=== RECORDS FOR THE TASK ===

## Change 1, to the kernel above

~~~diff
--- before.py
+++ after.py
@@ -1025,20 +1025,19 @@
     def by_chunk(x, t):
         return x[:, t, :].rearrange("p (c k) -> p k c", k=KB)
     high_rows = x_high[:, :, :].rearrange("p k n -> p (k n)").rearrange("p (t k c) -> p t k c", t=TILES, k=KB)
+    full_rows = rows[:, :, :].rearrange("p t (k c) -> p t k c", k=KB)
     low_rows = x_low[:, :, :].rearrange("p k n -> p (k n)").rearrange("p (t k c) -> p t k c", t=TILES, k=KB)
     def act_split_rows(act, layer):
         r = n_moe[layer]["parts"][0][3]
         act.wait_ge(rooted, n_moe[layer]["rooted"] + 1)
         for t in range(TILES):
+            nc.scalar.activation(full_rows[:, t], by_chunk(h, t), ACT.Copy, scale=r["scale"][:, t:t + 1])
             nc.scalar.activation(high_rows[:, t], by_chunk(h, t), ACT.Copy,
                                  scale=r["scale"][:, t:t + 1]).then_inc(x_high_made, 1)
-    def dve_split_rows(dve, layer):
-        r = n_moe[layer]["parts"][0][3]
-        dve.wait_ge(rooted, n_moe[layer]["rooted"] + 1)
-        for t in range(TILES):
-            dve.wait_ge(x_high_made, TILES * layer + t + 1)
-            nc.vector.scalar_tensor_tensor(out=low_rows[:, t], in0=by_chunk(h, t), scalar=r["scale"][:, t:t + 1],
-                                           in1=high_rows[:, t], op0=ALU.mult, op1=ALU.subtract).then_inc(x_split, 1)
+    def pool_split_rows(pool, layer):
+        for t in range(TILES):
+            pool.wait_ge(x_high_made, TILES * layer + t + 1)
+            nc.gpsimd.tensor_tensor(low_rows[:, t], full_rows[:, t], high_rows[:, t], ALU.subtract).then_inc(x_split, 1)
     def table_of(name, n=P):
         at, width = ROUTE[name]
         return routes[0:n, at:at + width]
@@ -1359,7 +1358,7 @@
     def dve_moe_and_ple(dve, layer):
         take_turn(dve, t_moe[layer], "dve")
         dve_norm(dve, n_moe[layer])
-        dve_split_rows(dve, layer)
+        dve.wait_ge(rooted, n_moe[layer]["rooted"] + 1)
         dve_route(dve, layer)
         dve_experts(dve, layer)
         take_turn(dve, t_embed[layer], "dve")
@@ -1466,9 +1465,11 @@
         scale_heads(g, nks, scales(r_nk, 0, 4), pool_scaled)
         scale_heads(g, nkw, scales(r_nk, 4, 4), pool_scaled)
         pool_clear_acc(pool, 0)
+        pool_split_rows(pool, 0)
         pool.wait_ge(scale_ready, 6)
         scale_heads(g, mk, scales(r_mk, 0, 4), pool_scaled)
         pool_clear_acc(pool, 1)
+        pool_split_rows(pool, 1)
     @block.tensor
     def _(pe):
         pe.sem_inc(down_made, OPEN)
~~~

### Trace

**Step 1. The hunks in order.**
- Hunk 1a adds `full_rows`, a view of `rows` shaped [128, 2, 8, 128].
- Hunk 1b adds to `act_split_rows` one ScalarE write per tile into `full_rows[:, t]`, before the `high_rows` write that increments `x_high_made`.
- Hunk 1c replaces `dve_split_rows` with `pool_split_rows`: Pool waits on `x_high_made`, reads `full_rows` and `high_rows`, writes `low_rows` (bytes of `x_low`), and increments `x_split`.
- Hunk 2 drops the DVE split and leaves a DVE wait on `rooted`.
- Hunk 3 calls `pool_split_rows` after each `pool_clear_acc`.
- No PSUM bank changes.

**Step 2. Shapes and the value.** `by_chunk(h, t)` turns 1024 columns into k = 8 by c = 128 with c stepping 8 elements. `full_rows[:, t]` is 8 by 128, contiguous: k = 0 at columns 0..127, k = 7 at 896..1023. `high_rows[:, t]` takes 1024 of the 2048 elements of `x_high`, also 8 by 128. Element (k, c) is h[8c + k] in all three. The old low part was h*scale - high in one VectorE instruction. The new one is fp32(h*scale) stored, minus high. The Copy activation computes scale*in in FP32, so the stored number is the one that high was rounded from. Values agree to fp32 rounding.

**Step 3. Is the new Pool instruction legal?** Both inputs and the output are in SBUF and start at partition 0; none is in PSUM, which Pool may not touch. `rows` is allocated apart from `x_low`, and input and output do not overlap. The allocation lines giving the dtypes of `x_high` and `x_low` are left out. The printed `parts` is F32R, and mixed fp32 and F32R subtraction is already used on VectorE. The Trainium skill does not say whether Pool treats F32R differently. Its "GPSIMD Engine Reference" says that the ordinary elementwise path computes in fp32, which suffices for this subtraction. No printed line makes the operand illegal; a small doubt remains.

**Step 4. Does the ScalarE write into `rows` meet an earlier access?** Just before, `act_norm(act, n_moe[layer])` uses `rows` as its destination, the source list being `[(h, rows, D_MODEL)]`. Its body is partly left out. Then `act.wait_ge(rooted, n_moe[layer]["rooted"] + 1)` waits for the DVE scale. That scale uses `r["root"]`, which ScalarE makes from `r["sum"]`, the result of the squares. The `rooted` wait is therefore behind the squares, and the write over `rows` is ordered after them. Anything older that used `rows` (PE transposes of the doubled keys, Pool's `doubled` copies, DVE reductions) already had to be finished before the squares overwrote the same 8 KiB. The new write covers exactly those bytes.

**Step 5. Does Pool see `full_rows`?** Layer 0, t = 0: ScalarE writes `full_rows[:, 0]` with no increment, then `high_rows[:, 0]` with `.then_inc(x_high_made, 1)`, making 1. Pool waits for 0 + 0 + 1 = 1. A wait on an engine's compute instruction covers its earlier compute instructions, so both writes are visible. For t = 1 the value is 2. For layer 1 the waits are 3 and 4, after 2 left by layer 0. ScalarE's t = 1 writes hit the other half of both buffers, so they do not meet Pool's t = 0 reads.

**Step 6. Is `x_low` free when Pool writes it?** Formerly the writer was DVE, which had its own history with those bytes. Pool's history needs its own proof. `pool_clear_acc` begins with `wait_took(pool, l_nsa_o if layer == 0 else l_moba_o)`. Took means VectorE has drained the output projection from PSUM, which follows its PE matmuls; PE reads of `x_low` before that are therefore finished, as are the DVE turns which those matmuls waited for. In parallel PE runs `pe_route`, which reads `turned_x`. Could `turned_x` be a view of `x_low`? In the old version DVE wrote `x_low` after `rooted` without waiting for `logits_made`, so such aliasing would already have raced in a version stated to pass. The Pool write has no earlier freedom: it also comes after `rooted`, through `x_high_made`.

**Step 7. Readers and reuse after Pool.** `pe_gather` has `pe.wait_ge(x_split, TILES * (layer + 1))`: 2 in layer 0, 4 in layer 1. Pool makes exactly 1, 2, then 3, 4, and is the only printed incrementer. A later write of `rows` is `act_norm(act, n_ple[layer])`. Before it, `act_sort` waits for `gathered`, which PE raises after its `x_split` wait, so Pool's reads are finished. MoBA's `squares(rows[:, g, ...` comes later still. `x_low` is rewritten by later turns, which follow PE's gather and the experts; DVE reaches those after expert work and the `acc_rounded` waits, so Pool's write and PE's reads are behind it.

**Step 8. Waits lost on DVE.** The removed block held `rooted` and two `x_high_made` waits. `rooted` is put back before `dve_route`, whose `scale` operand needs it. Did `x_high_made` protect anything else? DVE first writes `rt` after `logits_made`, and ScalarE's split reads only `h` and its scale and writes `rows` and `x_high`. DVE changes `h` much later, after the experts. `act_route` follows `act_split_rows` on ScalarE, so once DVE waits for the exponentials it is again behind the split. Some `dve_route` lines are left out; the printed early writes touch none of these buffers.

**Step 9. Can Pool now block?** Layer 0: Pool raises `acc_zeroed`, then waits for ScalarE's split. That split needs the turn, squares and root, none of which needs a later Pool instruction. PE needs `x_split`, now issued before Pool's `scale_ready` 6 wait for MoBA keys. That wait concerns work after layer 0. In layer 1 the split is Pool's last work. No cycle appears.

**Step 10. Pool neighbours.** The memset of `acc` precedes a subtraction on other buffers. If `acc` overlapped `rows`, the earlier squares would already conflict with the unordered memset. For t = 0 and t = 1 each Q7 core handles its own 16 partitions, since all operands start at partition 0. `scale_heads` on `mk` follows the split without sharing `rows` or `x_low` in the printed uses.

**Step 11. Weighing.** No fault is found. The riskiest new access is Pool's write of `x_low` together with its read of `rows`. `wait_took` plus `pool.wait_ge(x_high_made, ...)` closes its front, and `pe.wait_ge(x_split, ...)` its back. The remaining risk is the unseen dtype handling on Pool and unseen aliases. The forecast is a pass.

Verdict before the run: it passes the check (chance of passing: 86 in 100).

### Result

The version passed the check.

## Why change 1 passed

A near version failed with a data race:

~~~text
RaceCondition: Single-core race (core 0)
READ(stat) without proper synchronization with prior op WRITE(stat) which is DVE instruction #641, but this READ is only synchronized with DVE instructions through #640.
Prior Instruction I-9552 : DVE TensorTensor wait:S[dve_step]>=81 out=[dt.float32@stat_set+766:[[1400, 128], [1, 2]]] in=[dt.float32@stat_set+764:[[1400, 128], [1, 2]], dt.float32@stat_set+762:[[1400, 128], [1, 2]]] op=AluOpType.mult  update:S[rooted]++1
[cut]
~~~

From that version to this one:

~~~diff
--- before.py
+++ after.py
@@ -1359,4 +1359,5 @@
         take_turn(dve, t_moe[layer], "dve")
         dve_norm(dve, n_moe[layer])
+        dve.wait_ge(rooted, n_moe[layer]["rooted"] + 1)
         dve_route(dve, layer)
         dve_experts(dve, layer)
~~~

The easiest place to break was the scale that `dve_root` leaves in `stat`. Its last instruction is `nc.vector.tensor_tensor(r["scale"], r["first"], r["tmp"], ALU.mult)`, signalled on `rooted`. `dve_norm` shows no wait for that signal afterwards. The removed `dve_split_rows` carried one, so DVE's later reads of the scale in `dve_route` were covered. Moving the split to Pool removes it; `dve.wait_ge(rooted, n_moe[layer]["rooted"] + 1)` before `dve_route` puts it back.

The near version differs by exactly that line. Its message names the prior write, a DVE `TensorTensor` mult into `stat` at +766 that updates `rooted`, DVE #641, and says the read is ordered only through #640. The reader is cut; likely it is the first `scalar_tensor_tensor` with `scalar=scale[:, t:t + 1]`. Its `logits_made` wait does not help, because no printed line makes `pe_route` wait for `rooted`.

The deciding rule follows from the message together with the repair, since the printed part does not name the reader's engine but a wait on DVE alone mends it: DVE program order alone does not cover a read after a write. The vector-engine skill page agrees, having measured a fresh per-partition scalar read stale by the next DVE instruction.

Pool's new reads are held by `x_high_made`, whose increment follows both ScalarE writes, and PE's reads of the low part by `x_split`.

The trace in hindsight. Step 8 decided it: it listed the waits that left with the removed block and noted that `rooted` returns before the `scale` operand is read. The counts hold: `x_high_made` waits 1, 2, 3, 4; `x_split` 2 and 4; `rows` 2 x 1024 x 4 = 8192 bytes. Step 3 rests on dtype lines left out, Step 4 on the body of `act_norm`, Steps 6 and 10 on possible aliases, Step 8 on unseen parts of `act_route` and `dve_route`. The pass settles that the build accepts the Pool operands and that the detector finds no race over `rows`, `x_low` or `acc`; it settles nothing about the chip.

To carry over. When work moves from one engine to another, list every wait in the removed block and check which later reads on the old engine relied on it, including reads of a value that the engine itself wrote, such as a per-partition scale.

===

TASK BRIEF →
Looking at the records above, which lines contain "width"? Copy those lines.

OUTPUT FOR THIS TASK →
         at, width = ROUTE[name]
         return routes[0:n, at:at + width]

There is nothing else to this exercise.